DATA UNDER STUDY:
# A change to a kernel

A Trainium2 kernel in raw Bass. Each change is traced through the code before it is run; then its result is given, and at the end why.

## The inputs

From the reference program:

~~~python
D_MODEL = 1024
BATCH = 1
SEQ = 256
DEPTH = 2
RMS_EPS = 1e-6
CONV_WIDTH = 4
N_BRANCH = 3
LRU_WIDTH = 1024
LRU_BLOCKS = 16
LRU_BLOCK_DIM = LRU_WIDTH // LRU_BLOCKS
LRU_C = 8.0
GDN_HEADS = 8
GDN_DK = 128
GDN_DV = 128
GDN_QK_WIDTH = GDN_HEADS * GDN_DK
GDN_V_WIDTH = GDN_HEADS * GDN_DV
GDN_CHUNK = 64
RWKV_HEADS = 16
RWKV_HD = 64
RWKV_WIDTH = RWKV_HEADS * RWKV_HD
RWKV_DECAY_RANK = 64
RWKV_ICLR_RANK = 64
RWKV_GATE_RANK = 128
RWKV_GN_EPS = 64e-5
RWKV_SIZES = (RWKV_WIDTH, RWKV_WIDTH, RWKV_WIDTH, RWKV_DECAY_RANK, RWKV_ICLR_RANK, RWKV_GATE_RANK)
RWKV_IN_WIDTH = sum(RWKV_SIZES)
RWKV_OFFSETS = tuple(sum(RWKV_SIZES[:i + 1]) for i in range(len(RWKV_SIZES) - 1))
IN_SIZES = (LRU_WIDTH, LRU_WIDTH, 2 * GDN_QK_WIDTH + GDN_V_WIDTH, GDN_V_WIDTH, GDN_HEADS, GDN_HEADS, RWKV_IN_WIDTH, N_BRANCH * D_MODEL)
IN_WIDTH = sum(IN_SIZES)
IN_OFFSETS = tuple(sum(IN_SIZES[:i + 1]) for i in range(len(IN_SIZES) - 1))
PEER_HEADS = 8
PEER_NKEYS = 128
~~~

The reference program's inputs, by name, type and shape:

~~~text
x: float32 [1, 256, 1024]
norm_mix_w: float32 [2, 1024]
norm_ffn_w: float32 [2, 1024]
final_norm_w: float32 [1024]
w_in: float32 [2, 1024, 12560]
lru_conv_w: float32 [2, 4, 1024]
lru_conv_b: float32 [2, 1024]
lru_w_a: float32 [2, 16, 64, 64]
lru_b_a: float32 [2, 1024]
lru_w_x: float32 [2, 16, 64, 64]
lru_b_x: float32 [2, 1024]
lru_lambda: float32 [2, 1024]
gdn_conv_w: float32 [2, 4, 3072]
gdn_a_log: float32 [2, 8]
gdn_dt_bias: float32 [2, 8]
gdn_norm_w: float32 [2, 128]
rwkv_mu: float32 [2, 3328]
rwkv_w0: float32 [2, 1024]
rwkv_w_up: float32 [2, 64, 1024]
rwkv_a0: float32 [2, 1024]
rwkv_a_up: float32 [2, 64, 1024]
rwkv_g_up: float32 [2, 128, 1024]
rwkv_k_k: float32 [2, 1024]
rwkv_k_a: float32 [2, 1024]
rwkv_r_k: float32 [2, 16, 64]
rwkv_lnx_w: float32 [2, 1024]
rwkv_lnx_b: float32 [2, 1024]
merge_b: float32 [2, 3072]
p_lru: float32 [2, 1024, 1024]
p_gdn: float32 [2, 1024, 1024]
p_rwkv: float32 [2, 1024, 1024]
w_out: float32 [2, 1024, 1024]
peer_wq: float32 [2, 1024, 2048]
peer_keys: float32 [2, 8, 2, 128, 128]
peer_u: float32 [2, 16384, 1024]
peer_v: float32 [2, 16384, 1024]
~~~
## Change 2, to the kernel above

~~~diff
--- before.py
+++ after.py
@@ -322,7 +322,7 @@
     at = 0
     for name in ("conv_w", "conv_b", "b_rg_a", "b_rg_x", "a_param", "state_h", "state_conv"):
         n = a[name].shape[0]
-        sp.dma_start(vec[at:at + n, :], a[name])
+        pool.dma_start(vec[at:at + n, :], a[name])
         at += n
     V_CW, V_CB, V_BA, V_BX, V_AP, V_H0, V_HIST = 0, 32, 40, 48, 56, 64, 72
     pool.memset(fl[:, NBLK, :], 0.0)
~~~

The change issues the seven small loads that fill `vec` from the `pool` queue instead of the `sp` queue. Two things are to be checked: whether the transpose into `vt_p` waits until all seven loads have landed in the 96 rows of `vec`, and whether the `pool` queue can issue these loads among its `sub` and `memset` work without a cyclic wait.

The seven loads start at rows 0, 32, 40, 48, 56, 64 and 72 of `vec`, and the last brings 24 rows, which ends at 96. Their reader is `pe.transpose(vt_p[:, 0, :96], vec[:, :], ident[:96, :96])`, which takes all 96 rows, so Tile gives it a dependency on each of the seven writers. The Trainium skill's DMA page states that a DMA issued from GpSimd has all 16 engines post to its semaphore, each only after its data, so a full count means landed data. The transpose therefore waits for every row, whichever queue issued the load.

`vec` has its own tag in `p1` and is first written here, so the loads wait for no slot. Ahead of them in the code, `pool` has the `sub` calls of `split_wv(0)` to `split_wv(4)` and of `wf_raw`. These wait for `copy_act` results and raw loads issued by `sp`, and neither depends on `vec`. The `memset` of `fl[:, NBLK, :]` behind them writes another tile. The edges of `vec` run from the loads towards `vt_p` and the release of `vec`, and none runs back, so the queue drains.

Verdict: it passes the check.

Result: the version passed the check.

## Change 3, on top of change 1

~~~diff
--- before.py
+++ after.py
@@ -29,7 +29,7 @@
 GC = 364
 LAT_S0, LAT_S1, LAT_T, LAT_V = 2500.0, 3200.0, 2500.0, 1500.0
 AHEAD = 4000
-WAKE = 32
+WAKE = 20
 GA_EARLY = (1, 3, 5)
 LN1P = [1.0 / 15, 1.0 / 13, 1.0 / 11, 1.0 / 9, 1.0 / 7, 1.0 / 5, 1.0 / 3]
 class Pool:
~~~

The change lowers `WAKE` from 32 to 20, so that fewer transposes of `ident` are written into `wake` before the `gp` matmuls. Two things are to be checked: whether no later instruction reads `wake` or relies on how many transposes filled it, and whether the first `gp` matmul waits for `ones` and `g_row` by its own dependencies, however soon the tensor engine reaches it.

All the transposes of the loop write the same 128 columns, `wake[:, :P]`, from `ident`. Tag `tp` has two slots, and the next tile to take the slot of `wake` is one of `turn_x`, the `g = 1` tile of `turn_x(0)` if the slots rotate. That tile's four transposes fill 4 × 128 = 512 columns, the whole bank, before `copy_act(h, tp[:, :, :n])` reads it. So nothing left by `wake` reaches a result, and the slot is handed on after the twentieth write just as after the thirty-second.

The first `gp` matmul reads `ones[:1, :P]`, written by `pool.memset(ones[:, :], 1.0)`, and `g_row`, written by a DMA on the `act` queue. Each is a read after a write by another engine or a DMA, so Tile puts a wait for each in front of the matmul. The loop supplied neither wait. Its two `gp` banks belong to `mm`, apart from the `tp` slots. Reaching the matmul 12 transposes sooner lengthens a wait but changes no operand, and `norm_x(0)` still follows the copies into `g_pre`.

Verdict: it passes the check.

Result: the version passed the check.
...
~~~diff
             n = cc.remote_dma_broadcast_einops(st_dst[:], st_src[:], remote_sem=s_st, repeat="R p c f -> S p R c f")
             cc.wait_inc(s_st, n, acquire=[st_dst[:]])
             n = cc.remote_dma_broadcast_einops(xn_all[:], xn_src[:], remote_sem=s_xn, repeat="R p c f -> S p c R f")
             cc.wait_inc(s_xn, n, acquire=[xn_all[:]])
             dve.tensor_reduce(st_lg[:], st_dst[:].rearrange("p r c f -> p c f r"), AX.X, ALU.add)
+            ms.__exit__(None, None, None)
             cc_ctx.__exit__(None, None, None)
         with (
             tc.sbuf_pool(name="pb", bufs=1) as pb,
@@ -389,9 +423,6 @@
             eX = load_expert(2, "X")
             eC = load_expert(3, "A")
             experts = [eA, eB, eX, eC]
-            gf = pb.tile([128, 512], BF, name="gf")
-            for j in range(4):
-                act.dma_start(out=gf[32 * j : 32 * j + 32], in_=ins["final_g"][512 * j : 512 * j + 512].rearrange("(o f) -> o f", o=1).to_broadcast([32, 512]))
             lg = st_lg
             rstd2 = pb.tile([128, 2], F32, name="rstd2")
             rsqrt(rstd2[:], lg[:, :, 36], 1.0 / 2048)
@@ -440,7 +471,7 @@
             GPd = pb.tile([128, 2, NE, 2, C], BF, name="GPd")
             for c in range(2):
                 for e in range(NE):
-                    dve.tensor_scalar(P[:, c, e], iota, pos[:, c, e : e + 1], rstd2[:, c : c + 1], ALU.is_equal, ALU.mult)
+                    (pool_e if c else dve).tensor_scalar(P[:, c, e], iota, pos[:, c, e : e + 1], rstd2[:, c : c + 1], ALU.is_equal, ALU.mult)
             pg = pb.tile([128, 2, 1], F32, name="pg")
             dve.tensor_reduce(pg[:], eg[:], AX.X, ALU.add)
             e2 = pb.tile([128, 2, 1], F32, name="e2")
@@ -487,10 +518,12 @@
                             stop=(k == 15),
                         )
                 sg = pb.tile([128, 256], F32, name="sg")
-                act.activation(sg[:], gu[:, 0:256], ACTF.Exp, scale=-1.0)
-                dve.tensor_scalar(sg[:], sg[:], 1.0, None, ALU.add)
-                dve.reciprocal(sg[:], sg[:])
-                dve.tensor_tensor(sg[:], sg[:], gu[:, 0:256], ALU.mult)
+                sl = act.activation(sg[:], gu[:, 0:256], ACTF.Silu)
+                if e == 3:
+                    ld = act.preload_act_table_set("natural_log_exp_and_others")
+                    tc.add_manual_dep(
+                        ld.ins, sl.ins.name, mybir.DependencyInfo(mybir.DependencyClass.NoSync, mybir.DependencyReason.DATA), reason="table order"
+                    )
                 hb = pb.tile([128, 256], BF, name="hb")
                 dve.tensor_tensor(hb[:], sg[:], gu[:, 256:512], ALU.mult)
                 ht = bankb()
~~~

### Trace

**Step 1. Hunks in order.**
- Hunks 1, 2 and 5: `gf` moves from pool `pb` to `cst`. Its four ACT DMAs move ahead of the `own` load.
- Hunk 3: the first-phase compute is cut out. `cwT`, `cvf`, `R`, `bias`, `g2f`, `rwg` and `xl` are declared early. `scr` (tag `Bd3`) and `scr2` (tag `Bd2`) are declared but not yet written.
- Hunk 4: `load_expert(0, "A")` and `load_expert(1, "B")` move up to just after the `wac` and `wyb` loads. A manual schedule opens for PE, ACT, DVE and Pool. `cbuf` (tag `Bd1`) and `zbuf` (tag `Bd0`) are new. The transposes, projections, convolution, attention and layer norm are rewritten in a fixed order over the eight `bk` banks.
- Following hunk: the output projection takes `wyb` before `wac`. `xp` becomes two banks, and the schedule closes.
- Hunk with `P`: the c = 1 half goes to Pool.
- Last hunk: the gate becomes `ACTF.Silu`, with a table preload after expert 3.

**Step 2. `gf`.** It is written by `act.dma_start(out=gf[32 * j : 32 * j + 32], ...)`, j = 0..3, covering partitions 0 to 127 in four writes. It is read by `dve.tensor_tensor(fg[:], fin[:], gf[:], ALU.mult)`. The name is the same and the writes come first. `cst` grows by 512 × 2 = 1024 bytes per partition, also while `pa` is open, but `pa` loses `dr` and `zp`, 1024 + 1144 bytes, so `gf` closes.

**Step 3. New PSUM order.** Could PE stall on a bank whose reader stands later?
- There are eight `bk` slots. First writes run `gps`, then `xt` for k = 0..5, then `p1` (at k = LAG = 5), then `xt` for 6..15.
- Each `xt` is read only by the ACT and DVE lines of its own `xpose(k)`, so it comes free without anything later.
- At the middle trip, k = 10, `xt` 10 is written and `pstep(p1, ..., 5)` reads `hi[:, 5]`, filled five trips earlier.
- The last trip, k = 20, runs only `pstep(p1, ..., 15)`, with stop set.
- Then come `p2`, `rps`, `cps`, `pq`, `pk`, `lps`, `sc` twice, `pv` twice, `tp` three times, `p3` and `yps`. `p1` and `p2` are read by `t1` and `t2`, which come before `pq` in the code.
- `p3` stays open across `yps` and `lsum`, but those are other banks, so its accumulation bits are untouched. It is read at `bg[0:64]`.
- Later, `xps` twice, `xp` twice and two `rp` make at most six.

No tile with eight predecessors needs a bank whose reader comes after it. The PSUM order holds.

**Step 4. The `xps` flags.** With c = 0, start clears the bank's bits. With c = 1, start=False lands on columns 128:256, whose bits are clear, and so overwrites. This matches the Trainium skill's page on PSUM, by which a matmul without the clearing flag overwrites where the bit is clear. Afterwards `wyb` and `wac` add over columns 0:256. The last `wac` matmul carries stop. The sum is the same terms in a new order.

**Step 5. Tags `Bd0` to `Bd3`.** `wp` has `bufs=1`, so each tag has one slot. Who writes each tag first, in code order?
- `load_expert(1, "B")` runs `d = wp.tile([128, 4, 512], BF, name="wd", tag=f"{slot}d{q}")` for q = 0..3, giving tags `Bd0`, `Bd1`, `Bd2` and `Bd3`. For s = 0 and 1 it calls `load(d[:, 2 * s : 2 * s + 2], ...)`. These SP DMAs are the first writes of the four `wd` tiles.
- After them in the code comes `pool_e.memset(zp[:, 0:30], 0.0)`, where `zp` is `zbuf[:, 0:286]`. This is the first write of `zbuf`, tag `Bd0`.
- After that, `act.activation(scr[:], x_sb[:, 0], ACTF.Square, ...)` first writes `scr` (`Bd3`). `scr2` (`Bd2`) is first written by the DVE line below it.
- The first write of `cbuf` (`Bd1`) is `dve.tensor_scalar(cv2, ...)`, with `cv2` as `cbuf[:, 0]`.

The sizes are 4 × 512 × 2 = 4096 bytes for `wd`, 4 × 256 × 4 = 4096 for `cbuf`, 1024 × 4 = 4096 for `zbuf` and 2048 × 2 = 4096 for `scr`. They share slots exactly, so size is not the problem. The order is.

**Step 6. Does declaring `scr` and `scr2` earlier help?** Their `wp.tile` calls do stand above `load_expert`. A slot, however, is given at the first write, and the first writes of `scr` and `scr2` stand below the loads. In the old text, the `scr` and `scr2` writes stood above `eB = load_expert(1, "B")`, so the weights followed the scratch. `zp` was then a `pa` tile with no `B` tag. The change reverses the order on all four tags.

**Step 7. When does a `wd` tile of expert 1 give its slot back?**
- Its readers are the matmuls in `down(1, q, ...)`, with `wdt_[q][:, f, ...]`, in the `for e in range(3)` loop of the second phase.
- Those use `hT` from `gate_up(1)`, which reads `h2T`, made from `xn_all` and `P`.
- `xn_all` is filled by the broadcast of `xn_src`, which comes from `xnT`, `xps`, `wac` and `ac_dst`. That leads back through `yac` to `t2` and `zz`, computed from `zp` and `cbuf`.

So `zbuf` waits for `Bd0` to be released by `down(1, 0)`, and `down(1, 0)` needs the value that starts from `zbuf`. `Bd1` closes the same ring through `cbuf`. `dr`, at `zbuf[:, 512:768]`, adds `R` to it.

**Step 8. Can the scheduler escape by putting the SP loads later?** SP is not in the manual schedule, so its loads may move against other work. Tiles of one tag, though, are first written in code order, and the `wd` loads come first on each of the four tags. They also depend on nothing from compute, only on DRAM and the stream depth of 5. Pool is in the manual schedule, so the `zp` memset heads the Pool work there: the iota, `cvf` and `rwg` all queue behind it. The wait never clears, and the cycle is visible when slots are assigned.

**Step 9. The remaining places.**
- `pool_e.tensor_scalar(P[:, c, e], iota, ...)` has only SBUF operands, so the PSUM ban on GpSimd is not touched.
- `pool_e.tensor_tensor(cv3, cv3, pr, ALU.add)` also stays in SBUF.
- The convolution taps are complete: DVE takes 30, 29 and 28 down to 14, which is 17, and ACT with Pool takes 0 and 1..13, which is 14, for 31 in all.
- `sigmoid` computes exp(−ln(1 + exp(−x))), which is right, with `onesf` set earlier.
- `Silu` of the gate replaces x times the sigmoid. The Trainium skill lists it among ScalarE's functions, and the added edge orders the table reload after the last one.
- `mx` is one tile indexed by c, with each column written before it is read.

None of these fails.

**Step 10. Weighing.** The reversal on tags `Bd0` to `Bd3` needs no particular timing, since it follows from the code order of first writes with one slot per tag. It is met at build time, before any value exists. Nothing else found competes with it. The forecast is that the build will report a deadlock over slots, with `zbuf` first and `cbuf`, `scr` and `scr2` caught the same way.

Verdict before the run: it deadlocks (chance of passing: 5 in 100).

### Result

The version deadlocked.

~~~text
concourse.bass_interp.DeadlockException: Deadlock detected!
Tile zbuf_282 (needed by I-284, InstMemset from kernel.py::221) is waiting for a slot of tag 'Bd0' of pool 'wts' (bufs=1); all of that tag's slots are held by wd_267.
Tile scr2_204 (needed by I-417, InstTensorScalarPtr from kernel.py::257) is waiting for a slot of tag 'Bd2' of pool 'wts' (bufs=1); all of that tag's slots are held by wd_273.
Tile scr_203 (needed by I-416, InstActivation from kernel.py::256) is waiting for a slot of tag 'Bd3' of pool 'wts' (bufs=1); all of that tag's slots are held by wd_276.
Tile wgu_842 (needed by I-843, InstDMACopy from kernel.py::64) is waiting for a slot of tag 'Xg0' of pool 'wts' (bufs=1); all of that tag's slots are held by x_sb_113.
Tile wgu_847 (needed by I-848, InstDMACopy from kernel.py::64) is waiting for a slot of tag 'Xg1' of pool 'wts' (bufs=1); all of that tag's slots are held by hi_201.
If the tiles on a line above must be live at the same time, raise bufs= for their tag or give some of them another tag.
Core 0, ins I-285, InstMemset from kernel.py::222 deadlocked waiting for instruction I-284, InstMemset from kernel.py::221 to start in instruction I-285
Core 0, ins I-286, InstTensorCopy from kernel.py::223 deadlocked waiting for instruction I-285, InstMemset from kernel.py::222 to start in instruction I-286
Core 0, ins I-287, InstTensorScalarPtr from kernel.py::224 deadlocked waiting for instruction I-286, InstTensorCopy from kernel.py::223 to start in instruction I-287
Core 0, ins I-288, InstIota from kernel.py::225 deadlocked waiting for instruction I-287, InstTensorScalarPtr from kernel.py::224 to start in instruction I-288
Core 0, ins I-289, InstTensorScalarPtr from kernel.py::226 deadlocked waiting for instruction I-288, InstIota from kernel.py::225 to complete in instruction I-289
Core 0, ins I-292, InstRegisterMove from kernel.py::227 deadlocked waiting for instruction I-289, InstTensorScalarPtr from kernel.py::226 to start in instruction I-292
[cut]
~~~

PROMPT:
Write down, word for word, the lines above from the one containing "- After them" through the one containing "line below it.", both ends included.

SOLUTION TO THIS EXERCISE:
- After them in the code comes `pool_e.memset(zp[:, 0:30], 0.0)`, where `zp` is `zbuf[:, 0:286]`. This is the first write of `zbuf`, tag `Bd0`.
- After that, `act.activation(scr[:], x_sb[:, 0], ACTF.Square, ...)` first writes `scr` (`Bd3`). `scr2` (`Bd2`) is first written by the DVE line below it.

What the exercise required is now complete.